> [TASK GOAL] Read through the listing below and copy each line in which the word "projection" occurs.

> [RECORDS TO PROCESS]

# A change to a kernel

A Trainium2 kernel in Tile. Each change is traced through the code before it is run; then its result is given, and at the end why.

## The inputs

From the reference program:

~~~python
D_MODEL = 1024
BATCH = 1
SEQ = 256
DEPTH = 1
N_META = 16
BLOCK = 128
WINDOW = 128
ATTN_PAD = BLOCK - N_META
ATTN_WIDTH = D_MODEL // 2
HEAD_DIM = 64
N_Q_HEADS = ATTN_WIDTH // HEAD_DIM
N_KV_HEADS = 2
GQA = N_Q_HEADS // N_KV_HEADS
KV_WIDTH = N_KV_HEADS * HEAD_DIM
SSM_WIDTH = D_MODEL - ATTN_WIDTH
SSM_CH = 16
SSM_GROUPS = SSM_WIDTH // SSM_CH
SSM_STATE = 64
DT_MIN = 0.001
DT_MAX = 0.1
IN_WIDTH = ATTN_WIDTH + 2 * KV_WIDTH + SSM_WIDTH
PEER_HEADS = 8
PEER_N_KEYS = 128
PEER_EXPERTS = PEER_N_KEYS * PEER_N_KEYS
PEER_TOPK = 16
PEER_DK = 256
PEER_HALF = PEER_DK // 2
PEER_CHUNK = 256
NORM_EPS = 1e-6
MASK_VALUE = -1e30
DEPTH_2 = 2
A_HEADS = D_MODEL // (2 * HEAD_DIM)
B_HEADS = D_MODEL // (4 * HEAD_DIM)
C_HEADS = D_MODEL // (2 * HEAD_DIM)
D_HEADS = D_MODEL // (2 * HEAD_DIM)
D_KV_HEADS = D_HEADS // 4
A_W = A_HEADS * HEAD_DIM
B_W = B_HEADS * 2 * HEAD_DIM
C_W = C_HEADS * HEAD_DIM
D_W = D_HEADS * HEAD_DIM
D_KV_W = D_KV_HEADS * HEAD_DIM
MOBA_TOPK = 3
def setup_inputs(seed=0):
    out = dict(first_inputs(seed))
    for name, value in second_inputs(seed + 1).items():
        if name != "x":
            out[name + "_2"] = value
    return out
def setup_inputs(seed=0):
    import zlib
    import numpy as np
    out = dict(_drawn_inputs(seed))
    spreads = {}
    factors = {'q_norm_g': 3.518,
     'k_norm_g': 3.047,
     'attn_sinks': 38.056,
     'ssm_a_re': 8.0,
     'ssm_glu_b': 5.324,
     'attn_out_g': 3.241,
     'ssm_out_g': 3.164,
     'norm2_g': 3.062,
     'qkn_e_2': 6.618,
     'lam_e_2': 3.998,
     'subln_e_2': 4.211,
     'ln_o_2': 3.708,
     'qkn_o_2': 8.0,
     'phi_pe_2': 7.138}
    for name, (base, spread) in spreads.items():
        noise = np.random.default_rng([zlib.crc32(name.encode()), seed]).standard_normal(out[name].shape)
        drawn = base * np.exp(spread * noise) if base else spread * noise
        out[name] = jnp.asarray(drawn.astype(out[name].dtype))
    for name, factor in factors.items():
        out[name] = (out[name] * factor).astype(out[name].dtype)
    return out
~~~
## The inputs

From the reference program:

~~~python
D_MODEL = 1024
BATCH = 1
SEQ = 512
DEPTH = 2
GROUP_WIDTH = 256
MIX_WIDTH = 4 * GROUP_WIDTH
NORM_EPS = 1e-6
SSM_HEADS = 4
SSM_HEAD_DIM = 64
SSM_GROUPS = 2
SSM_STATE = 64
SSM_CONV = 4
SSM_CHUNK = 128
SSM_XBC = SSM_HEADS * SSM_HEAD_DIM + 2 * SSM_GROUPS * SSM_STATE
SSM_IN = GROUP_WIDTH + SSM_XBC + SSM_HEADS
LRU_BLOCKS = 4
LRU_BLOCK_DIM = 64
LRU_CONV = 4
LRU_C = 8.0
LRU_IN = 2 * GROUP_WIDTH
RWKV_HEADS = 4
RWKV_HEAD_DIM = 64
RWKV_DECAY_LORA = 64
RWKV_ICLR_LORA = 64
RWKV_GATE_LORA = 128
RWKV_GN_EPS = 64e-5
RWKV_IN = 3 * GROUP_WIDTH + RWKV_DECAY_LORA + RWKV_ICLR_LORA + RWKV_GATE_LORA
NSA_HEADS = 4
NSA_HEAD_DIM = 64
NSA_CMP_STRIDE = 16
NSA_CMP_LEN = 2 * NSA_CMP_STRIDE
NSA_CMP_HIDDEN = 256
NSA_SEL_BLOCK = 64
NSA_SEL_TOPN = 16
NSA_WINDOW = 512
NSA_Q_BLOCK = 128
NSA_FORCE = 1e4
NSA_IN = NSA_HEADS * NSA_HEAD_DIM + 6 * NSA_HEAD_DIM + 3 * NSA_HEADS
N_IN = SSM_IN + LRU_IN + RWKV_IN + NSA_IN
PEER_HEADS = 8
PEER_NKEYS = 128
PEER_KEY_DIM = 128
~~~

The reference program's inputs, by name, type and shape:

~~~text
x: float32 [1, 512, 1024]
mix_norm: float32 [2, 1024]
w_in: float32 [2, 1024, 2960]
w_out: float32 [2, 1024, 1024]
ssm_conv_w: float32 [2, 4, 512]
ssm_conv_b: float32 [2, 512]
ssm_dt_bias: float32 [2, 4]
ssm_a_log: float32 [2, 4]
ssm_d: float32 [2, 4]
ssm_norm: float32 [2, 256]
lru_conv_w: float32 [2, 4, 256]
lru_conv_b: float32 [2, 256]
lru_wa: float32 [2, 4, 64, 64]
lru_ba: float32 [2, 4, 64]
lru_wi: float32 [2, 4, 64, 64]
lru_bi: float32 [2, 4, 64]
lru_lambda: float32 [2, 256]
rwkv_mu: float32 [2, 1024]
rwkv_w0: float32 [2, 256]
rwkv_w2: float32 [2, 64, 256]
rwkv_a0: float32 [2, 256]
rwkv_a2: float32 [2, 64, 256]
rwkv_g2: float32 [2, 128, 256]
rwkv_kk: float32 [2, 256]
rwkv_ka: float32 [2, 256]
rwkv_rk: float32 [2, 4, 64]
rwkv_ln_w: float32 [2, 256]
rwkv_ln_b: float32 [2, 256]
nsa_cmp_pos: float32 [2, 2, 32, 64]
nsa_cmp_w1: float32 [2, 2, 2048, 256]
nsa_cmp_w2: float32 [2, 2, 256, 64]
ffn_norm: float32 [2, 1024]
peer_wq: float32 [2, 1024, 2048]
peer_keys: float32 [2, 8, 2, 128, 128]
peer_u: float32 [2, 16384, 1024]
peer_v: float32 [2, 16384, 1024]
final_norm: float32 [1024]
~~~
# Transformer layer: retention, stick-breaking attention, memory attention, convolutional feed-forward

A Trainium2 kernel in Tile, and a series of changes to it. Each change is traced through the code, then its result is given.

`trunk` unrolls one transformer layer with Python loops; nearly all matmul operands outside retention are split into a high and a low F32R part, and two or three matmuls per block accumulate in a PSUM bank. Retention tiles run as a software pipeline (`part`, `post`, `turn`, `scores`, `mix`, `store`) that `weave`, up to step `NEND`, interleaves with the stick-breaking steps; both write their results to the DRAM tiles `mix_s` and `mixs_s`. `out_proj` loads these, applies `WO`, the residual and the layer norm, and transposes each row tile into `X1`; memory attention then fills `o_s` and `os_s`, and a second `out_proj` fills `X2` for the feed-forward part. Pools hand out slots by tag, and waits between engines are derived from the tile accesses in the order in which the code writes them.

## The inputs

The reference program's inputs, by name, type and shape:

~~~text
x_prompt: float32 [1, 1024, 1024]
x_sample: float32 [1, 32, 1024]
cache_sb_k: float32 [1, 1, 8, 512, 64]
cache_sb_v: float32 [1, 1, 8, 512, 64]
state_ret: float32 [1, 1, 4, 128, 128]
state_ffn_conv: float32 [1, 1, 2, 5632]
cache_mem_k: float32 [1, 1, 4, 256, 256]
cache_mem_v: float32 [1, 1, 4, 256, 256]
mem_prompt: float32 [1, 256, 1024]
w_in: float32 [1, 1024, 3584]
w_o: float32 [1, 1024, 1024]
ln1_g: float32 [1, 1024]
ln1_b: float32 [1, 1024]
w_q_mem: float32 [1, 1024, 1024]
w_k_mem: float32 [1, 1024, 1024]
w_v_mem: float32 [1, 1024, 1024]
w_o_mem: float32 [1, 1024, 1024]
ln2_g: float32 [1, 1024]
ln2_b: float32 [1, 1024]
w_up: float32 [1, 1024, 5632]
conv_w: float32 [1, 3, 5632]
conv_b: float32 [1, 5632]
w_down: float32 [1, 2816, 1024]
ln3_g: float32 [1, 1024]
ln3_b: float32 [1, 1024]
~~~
---
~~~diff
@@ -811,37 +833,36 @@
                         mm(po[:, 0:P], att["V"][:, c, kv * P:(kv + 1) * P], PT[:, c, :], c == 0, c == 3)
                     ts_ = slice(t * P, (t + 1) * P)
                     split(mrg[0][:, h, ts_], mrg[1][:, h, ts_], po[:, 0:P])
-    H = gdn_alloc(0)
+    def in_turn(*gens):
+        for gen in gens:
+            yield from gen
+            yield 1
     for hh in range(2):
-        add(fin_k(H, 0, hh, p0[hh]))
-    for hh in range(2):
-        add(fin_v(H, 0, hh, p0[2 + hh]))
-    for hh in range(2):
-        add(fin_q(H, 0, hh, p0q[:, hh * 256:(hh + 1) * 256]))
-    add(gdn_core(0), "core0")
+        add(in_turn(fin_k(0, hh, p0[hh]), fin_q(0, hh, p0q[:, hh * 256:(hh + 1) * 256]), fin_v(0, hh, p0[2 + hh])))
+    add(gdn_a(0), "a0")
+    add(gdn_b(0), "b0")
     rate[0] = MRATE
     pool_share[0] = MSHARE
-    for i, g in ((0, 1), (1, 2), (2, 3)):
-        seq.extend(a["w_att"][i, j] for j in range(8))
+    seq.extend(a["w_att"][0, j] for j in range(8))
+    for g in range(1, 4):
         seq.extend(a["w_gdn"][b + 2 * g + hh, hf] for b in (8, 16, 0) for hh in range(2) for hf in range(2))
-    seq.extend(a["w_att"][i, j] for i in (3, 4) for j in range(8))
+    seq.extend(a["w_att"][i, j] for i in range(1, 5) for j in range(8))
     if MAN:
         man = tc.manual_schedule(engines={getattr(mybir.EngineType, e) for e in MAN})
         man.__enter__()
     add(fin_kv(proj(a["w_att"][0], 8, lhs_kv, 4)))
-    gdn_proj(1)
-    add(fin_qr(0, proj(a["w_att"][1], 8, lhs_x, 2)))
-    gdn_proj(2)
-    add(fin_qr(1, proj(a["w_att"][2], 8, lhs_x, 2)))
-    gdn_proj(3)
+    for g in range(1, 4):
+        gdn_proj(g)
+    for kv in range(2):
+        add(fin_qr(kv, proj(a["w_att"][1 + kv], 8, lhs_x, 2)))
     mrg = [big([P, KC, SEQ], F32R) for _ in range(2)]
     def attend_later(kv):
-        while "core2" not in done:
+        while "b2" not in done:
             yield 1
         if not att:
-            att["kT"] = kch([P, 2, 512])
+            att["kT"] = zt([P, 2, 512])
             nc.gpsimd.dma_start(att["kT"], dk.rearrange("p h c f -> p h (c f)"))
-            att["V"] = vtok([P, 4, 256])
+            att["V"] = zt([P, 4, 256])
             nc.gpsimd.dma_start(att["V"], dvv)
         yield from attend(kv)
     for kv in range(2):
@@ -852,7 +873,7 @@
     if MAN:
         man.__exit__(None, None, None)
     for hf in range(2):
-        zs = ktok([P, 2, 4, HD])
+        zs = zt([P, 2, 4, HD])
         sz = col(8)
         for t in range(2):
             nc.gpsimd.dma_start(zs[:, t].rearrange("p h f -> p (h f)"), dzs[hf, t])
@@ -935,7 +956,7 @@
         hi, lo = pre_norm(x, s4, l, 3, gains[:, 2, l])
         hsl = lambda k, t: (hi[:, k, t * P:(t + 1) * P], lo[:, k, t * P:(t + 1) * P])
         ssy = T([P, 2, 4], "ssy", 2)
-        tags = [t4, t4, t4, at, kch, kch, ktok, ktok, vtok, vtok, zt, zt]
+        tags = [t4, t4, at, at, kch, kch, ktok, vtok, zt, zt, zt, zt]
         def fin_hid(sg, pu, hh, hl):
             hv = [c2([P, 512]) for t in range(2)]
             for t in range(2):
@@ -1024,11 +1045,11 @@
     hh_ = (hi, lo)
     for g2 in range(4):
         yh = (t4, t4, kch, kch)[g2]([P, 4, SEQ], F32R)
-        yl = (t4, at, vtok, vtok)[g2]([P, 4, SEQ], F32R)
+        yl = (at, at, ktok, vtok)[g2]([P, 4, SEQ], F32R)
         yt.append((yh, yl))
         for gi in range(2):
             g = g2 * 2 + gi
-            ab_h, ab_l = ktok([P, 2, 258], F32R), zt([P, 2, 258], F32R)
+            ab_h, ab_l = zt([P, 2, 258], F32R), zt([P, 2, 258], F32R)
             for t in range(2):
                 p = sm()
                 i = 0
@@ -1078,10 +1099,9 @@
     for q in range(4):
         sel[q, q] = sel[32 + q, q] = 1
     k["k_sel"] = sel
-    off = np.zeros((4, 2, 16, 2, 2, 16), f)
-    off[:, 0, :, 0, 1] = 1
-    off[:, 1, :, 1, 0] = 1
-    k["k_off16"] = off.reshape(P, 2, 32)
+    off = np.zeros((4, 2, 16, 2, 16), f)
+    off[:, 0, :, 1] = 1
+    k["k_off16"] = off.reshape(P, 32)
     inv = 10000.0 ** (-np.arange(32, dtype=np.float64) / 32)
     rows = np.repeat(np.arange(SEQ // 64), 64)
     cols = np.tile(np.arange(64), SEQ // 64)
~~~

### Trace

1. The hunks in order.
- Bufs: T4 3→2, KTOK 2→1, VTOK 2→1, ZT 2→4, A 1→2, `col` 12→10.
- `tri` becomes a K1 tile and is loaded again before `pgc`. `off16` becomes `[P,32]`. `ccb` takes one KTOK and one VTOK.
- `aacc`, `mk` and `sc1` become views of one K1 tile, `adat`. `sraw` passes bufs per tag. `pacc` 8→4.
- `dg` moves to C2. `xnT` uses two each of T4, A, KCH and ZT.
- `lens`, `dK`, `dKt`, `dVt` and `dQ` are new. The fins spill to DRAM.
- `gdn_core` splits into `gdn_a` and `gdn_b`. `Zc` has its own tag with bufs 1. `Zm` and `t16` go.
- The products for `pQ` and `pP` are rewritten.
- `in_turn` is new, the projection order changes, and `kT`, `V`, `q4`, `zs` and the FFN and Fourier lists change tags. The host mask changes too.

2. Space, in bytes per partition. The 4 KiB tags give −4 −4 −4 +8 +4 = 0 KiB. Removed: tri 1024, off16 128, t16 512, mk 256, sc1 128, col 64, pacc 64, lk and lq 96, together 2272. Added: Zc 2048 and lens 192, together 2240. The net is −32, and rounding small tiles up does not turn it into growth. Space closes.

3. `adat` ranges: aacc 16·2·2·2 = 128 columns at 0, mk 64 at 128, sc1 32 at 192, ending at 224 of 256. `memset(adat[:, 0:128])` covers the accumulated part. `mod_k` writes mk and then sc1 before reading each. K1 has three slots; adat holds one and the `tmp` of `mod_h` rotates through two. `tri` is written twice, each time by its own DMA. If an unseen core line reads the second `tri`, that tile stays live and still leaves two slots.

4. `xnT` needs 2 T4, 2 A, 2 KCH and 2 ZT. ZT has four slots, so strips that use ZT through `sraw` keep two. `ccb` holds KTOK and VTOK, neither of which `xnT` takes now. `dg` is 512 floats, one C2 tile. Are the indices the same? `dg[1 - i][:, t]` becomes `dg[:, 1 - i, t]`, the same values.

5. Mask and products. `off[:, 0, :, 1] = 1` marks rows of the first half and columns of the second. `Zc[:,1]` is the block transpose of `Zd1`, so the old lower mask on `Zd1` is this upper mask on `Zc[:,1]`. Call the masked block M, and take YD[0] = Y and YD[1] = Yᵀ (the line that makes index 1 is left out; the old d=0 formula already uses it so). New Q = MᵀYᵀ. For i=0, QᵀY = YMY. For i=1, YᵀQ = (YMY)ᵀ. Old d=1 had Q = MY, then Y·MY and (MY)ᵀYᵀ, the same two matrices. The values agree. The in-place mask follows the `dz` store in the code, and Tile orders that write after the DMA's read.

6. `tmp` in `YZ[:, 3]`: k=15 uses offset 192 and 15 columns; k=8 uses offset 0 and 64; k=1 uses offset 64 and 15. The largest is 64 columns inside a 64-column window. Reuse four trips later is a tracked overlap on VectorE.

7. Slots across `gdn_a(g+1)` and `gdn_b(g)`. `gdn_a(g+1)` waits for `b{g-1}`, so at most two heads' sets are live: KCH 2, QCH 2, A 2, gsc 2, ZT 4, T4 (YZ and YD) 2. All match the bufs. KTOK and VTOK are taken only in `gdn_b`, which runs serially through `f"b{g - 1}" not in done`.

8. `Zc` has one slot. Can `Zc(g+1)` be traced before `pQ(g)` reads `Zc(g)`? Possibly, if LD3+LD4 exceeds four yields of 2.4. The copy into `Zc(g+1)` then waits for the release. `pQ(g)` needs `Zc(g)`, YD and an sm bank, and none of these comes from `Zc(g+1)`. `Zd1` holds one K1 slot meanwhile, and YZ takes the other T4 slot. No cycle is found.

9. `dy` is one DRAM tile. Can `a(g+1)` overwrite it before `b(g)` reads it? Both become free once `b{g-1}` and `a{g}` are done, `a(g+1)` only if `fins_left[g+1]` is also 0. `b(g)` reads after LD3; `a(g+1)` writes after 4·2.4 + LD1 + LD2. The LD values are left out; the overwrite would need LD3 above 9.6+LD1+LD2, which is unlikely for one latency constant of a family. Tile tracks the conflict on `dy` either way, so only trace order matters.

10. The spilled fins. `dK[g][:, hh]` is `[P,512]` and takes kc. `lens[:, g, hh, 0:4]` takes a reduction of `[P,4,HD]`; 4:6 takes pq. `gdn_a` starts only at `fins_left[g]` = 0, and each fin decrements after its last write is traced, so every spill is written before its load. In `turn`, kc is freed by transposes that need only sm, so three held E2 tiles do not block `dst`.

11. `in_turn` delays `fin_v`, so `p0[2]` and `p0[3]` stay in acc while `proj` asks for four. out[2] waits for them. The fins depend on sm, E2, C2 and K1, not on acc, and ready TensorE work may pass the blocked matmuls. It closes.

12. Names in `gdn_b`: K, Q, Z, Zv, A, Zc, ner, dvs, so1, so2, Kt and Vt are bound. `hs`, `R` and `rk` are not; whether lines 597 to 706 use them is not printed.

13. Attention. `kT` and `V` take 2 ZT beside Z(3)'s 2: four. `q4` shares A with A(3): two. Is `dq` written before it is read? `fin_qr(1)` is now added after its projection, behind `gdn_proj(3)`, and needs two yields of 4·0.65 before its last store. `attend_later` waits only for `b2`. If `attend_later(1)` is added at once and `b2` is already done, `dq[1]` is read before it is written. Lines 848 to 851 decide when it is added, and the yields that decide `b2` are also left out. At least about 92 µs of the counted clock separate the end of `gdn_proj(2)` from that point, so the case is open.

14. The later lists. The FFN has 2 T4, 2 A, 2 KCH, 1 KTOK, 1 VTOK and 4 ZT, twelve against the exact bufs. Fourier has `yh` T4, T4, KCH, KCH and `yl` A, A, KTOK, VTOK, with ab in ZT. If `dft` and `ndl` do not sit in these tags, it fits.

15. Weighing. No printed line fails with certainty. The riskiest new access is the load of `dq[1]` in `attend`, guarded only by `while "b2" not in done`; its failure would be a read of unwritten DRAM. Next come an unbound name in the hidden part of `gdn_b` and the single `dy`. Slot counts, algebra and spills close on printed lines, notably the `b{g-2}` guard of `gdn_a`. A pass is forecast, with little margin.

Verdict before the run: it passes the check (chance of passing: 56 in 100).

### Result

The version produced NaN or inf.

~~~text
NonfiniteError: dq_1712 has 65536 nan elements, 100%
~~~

> [RESPONSE FOR THIS EXERCISE]
- `in_turn` is new, the projection order changes, and `kT`, `V`, `q4`, `zs` and the FFN and Fourier lists change tags. The host mask changes too.
13. Attention. `kT` and `V` take 2 ZT beside Z(3)'s 2: four. `q4` shares A with A(3): two. Is `dq` written before it is read? `fin_qr(1)` is now added after its projection, behind `gdn_proj(3)`, and needs two yields of 4·0.65 before its last store. `attend_later` waits only for `b2`. If `attend_later(1)` is added at once and `b2` is already done, `dq[1]` is read before it is written. Lines 848 to 851 decide when it is added, and the yields that decide `b2` are also left out. At least about 92 µs of the counted clock separate the end of `gdn_proj(2)` from that point, so the case is open.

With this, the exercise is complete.